→ **The task**: Check each line of the material below for the string "hand", then report how many lines have it, and nothing else.

→ **Records for the exercise**:
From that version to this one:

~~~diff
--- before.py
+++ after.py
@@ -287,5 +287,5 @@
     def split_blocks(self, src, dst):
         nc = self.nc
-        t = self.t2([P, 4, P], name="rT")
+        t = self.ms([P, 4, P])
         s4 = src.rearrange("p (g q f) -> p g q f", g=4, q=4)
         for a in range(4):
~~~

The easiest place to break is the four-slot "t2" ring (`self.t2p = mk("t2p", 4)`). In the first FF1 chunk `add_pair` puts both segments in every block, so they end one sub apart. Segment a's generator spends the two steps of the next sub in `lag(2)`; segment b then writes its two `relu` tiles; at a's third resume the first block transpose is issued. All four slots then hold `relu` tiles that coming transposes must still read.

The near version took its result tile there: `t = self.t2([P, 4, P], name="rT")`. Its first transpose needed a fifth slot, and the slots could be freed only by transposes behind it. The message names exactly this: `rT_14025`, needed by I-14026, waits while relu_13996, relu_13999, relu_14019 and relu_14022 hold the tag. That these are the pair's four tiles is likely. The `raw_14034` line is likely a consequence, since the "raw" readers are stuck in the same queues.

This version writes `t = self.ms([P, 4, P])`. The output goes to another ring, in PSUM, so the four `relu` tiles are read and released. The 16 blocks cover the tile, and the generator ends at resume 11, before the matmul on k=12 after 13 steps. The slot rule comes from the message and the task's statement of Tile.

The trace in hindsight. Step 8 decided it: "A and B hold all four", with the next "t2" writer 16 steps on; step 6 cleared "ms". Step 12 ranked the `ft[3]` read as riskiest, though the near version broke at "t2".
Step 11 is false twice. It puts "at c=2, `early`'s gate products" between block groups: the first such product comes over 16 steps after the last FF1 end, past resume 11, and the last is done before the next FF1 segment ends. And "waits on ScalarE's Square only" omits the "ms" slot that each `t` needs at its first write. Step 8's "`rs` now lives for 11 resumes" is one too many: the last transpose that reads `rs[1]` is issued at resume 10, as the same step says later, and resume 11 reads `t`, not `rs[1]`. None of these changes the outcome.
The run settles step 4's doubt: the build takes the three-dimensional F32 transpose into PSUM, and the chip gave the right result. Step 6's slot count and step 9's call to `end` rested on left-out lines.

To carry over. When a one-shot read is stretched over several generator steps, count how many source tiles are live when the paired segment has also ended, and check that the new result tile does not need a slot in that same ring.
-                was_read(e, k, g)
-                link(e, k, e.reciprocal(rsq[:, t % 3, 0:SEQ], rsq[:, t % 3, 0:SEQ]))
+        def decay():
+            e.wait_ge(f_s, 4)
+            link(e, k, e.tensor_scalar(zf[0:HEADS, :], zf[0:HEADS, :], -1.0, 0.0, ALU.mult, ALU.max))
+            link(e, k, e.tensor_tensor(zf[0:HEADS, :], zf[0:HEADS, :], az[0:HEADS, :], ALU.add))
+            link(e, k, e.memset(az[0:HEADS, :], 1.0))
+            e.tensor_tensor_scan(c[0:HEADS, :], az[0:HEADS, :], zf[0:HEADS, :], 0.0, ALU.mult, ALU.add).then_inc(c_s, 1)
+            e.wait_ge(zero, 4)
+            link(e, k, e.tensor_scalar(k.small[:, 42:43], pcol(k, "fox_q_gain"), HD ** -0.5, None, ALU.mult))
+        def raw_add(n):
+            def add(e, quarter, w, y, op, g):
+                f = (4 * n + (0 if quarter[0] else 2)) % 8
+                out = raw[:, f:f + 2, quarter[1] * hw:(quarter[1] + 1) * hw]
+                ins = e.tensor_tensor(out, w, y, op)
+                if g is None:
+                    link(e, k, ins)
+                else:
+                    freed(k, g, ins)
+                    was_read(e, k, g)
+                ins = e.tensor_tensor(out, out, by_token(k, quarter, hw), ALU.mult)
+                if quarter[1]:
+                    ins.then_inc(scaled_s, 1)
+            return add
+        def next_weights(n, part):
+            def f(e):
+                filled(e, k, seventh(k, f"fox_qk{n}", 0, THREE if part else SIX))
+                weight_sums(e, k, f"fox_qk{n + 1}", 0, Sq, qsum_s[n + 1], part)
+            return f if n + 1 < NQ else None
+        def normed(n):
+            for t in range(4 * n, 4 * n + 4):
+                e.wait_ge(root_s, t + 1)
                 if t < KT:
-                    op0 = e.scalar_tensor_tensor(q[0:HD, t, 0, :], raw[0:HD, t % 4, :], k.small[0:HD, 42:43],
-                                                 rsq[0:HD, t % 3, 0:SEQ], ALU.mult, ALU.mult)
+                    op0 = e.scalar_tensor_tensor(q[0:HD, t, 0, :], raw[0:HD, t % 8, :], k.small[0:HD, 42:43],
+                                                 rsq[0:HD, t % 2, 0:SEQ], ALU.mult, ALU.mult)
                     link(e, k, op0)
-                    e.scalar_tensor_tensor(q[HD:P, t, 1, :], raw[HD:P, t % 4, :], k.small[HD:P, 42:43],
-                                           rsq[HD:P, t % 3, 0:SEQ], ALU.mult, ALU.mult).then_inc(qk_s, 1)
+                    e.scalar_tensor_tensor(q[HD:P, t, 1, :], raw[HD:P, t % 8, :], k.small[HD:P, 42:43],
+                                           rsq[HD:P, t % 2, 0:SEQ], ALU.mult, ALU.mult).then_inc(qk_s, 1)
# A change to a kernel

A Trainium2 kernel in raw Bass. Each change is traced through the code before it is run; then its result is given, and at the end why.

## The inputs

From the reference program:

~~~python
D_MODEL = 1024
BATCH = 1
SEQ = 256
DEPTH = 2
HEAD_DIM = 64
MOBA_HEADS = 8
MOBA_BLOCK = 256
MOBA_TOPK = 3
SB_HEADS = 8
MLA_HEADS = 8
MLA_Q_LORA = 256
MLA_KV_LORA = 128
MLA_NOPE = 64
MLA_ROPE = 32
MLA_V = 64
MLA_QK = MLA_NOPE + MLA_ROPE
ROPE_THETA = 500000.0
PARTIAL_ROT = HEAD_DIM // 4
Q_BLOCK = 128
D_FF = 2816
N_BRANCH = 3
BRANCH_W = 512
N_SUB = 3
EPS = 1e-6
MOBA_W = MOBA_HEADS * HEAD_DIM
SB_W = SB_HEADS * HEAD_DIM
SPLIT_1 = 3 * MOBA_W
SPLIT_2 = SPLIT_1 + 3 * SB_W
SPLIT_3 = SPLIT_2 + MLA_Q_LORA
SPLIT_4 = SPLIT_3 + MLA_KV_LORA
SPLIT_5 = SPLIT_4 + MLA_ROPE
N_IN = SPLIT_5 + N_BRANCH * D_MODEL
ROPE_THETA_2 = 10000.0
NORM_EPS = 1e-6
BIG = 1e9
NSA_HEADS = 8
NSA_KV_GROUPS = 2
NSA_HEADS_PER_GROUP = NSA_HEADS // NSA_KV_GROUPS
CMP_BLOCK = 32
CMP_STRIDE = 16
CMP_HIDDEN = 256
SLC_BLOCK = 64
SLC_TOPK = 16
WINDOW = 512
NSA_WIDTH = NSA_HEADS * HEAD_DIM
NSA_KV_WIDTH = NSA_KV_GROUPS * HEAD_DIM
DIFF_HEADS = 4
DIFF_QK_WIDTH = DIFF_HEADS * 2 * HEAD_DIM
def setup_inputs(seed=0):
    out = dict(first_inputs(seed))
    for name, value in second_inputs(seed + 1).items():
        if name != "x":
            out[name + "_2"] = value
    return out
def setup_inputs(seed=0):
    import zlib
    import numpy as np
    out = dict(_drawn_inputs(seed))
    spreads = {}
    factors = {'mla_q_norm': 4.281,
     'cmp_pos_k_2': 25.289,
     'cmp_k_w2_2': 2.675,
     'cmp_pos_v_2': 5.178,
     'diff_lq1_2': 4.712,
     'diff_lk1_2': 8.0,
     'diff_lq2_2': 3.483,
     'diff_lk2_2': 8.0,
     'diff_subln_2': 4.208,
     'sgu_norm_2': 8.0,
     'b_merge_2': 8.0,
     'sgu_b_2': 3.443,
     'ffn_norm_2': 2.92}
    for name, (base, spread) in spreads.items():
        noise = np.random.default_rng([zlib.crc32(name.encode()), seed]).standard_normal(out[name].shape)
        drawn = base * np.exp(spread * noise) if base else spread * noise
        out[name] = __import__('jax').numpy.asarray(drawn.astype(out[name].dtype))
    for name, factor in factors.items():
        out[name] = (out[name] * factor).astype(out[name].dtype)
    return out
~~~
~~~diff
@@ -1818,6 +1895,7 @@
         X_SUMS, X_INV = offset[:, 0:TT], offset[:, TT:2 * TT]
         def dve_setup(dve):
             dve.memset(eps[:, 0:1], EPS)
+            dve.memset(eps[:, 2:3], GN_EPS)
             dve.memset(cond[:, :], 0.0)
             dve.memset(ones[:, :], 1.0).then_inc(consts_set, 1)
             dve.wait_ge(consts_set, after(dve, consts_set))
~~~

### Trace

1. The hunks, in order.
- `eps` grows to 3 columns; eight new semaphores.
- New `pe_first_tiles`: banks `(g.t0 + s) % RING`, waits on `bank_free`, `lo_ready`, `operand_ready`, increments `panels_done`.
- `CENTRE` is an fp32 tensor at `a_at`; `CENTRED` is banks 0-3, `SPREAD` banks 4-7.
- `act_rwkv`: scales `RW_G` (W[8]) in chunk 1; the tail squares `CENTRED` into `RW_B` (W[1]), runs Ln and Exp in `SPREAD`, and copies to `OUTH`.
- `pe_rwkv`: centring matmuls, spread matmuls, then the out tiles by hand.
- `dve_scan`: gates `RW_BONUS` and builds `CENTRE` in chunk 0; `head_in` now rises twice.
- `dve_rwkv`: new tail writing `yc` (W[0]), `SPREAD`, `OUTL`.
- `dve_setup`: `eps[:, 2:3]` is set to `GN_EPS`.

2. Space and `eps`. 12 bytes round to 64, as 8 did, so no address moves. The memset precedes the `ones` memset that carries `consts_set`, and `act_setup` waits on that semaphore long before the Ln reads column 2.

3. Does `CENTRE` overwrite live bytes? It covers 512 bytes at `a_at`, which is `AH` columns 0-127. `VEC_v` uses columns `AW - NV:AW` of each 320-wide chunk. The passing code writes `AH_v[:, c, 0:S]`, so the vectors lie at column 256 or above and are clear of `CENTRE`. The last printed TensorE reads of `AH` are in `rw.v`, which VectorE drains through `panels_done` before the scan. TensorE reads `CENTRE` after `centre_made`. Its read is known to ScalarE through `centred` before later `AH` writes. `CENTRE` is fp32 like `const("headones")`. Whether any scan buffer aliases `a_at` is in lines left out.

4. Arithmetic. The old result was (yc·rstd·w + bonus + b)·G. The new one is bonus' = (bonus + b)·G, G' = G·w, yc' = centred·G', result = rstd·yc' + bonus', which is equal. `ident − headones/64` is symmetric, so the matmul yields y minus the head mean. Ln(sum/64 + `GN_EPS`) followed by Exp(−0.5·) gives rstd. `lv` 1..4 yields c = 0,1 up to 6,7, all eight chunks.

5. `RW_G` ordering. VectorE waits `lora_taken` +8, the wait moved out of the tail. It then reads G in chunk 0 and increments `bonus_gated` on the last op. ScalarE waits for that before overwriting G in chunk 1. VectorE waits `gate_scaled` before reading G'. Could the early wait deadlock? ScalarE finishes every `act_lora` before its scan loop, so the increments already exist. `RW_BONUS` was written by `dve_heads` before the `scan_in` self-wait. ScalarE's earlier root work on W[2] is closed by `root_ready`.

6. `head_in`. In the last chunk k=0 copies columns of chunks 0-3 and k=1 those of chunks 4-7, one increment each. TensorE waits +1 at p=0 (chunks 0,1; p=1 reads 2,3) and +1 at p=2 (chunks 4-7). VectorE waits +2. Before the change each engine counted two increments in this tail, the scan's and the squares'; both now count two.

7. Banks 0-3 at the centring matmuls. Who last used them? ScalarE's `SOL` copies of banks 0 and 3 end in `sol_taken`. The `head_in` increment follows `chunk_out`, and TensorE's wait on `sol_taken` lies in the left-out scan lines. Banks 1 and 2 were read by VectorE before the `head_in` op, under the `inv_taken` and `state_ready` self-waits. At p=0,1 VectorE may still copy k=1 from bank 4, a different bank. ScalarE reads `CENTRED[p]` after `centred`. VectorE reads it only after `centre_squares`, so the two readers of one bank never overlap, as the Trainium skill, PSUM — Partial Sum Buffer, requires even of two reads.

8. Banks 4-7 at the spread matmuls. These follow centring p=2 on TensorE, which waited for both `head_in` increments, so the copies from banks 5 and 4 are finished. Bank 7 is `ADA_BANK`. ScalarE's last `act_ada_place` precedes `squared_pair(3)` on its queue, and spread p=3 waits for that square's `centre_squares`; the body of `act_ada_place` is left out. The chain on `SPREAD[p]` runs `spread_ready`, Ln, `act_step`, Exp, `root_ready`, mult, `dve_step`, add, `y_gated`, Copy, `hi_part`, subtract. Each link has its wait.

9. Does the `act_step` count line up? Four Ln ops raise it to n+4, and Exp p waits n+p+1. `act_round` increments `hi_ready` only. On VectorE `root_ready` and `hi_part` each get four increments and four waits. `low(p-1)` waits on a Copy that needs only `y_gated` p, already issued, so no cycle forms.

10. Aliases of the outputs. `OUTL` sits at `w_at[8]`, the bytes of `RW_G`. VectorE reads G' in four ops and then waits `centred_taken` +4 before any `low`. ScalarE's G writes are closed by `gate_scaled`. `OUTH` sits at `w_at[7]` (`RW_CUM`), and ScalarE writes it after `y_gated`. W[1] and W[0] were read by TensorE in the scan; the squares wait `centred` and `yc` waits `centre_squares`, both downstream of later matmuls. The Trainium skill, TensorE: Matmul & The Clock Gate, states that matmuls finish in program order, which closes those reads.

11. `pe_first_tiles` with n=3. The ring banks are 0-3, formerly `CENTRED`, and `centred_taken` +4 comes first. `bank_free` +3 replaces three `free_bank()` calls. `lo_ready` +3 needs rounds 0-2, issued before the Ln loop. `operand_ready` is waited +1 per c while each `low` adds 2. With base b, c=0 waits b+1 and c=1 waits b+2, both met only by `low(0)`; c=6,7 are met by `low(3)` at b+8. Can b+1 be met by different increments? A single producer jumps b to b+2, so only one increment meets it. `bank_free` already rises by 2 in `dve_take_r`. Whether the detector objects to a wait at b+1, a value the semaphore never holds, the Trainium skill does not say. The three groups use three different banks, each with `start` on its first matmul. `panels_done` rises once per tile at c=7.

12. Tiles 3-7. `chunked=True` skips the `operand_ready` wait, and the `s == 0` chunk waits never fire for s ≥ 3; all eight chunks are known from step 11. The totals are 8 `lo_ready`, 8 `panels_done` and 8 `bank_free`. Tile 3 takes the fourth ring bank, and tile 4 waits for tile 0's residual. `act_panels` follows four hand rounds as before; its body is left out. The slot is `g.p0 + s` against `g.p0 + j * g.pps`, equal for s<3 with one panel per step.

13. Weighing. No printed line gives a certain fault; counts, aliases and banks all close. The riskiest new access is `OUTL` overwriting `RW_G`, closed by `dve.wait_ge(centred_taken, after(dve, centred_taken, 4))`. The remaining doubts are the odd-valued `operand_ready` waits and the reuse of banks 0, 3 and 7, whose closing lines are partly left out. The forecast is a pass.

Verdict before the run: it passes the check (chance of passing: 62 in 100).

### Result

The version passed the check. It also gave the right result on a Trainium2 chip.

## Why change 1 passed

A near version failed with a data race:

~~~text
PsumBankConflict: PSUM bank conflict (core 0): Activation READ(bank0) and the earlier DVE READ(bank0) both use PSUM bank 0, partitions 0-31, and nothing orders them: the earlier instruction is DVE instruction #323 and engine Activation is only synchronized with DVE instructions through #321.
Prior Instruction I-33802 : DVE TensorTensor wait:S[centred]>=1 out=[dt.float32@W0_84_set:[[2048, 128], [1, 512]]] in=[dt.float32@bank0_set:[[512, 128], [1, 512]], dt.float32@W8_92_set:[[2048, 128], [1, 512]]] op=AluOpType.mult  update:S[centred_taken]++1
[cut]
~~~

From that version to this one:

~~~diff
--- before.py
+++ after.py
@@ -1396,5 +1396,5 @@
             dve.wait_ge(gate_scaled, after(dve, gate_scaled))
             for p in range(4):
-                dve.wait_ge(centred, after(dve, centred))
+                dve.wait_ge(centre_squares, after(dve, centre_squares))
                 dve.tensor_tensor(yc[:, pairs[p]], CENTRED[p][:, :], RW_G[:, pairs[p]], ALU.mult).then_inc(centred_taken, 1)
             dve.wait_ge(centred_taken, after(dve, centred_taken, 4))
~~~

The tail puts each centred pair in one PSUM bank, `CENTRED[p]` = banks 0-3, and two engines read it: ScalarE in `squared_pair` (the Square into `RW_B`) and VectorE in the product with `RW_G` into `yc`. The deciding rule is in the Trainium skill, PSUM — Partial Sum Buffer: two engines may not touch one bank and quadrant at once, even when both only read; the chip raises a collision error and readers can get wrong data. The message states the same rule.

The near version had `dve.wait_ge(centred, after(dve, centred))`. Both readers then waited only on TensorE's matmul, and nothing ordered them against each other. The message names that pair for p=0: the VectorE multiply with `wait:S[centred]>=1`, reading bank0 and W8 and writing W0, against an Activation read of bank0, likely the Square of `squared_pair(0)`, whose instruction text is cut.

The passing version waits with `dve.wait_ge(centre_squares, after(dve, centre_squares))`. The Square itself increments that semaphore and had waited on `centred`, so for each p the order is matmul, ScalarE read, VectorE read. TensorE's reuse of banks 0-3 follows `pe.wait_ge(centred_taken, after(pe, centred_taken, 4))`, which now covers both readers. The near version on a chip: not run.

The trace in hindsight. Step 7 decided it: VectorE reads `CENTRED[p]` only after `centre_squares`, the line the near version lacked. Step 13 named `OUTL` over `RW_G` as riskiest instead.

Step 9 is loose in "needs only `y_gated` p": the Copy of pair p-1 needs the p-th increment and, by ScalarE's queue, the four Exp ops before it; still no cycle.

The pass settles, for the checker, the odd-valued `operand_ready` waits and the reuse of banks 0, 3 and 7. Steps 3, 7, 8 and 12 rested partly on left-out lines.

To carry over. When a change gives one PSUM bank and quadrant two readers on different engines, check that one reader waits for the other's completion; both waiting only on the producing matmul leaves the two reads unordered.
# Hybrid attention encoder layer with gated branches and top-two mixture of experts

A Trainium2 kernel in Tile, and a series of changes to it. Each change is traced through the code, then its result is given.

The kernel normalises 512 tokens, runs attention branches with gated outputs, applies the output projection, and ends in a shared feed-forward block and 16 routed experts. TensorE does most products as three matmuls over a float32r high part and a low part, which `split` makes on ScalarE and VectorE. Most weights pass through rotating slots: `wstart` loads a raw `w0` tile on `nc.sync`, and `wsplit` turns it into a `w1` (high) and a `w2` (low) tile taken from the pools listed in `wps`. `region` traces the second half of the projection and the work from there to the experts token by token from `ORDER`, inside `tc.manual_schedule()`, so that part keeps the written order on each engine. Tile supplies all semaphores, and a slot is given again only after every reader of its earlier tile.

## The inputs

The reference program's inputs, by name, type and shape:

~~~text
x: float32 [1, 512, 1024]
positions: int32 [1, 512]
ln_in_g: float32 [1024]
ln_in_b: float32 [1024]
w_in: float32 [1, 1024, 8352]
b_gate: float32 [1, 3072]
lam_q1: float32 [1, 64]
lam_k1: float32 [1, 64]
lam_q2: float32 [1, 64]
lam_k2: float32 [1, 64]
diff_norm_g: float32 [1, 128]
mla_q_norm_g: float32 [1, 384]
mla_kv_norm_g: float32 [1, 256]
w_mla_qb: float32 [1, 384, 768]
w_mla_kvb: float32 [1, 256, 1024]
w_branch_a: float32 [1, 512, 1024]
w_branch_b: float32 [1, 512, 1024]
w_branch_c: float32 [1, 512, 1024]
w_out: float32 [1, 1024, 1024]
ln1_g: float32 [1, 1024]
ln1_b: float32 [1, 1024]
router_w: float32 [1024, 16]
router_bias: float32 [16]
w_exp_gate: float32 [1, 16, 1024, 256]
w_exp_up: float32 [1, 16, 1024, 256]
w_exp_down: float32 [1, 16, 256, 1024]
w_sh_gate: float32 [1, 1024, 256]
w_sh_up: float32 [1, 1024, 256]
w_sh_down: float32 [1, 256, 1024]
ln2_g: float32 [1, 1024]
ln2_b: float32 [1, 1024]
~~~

→ **Result**: 2